* [Assigned task]
Go through the entries below and print each one exactly.
Material for this exercise Start Marker
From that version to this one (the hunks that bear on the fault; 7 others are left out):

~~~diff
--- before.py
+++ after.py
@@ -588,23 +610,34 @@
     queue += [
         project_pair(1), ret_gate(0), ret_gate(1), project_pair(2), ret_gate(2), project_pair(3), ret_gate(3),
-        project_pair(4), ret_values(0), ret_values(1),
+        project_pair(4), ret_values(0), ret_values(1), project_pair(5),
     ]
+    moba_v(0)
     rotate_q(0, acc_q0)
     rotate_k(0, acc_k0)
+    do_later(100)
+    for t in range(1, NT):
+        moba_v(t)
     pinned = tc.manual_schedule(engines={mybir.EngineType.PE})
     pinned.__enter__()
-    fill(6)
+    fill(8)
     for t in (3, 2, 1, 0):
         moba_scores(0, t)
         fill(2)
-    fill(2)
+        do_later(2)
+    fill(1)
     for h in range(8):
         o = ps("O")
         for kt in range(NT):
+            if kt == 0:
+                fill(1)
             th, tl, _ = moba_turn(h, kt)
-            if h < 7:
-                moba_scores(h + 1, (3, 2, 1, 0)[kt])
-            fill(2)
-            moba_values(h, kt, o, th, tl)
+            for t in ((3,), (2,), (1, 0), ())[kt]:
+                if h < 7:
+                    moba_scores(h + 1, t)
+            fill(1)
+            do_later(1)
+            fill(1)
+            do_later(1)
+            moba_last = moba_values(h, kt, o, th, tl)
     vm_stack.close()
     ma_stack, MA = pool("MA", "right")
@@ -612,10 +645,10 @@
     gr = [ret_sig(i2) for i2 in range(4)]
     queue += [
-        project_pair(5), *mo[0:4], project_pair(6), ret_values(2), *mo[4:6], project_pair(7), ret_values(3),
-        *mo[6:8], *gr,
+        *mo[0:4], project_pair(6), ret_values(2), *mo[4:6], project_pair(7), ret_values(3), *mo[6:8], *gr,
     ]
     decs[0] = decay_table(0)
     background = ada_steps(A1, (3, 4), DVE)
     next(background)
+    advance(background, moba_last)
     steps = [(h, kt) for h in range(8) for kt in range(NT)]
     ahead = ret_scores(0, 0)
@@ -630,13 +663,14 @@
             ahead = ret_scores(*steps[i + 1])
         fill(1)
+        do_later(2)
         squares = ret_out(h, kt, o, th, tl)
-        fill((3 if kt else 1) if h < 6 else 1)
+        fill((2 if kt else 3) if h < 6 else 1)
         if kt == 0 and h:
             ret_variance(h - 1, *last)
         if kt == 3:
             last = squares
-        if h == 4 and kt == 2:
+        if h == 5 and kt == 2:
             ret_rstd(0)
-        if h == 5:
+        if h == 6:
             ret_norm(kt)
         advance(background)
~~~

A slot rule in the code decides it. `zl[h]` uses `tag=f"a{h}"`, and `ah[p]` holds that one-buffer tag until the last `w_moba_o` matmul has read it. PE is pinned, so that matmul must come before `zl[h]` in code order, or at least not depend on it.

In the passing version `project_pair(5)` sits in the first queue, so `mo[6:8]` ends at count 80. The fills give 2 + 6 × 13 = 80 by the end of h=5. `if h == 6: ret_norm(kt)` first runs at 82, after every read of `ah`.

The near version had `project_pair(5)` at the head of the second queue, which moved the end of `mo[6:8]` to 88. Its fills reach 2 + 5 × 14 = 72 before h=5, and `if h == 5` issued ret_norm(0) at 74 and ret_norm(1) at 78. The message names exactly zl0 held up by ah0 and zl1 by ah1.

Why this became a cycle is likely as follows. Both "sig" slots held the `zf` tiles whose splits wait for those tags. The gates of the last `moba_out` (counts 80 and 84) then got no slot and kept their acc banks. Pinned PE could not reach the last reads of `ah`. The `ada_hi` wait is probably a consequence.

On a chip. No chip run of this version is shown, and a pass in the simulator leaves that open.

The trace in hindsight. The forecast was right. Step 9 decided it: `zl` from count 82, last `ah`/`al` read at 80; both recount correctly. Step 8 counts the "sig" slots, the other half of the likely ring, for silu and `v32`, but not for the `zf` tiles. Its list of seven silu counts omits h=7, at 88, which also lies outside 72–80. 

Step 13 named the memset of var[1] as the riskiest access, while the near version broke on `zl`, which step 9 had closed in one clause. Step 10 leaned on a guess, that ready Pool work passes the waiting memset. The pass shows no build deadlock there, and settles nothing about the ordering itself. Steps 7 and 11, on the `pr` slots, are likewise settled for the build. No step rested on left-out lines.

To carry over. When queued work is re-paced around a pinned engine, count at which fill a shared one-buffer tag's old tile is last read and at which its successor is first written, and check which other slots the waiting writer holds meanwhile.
Material for this exercise End Marker
* [Response area]
From that version to this one (the hunks that bear on the fault; 7 others are left out):

~~~diff
--- before.py
+++ after.py
@@ -588,23 +610,34 @@
     queue += [
         project_pair(1), ret_gate(0), ret_gate(1), project_pair(2), ret_gate(2), project_pair(3), ret_gate(3),
-        project_pair(4), ret_values(0), ret_values(1),
+        project_pair(4), ret_values(0), ret_values(1), project_pair(5),
     ]
+    moba_v(0)
     rotate_q(0, acc_q0)
     rotate_k(0, acc_k0)
+    do_later(100)
+    for t in range(1, NT):
+        moba_v(t)
     pinned = tc.manual_schedule(engines={mybir.EngineType.PE})
     pinned.__enter__()
-    fill(6)
+    fill(8)
     for t in (3, 2, 1, 0):
         moba_scores(0, t)
         fill(2)
-    fill(2)
+        do_later(2)
+    fill(1)
     for h in range(8):
         o = ps("O")
         for kt in range(NT):
+            if kt == 0:
+                fill(1)
             th, tl, _ = moba_turn(h, kt)
-            if h < 7:
-                moba_scores(h + 1, (3, 2, 1, 0)[kt])
-            fill(2)
-            moba_values(h, kt, o, th, tl)
+            for t in ((3,), (2,), (1, 0), ())[kt]:
+                if h < 7:
+                    moba_scores(h + 1, t)
+            fill(1)
+            do_later(1)
+            fill(1)
+            do_later(1)
+            moba_last = moba_values(h, kt, o, th, tl)
     vm_stack.close()
     ma_stack, MA = pool("MA", "right")
@@ -612,10 +645,10 @@
     gr = [ret_sig(i2) for i2 in range(4)]
     queue += [
-        project_pair(5), *mo[0:4], project_pair(6), ret_values(2), *mo[4:6], project_pair(7), ret_values(3),
-        *mo[6:8], *gr,
+        *mo[0:4], project_pair(6), ret_values(2), *mo[4:6], project_pair(7), ret_values(3), *mo[6:8], *gr,
     ]
     decs[0] = decay_table(0)
     background = ada_steps(A1, (3, 4), DVE)
     next(background)
+    advance(background, moba_last)
     steps = [(h, kt) for h in range(8) for kt in range(NT)]
     ahead = ret_scores(0, 0)
@@ -630,13 +663,14 @@
             ahead = ret_scores(*steps[i + 1])
         fill(1)
+        do_later(2)
         squares = ret_out(h, kt, o, th, tl)
-        fill((3 if kt else 1) if h < 6 else 1)
+        fill((2 if kt else 3) if h < 6 else 1)
         if kt == 0 and h:
             ret_variance(h - 1, *last)
         if kt == 3:
             last = squares
-        if h == 4 and kt == 2:
+        if h == 5 and kt == 2:
             ret_rstd(0)
-        if h == 5:
+        if h == 6:
             ret_norm(kt)
         advance(background)
~~~

A slot rule in the code decides it. `zl[h]` uses `tag=f"a{h}"`, and `ah[p]` holds that one-buffer tag until the last `w_moba_o` matmul has read it. PE is pinned, so that matmul must come before `zl[h]` in code order, or at least not depend on it.

In the passing version `project_pair(5)` sits in the first queue, so `mo[6:8]` ends at count 80. The fills give 2 + 6 × 13 = 80 by the end of h=5. `if h == 6: ret_norm(kt)` first runs at 82, after every read of `ah`.

The near version had `project_pair(5)` at the head of the second queue, which moved the end of `mo[6:8]` to 88. Its fills reach 2 + 5 × 14 = 72 before h=5, and `if h == 5` issued ret_norm(0) at 74 and ret_norm(1) at 78. The message names exactly zl0 held up by ah0 and zl1 by ah1.

Why this became a cycle is likely as follows. Both "sig" slots held the `zf` tiles whose splits wait for those tags. The gates of the last `moba_out` (counts 80 and 84) then got no slot and kept their acc banks. Pinned PE could not reach the last reads of `ah`. The `ada_hi` wait is probably a consequence.

On a chip. No chip run of this version is shown, and a pass in the simulator leaves that open.

The trace in hindsight. The forecast was right. Step 9 decided it: `zl` from count 82, last `ah`/`al` read at 80; both recount correctly. Step 8 counts the "sig" slots, the other half of the likely ring, for silu and `v32`, but not for the `zf` tiles. Its list of seven silu counts omits h=7, at 88, which also lies outside 72–80. 

Step 13 named the memset of var[1] as the riskiest access, while the near version broke on `zl`, which step 9 had closed in one clause. Step 10 leaned on a guess, that ready Pool work passes the waiting memset. The pass shows no build deadlock there, and settles nothing about the ordering itself. Steps 7 and 11, on the `pr` slots, are likewise settled for the build. No step rested on left-out lines.

To carry over. When queued work is re-paced around a pinned engine, count at which fill a shared one-buffer tag's old tile is last read and at which its successor is first written, and check which other slots the waiting writer holds meanwhile.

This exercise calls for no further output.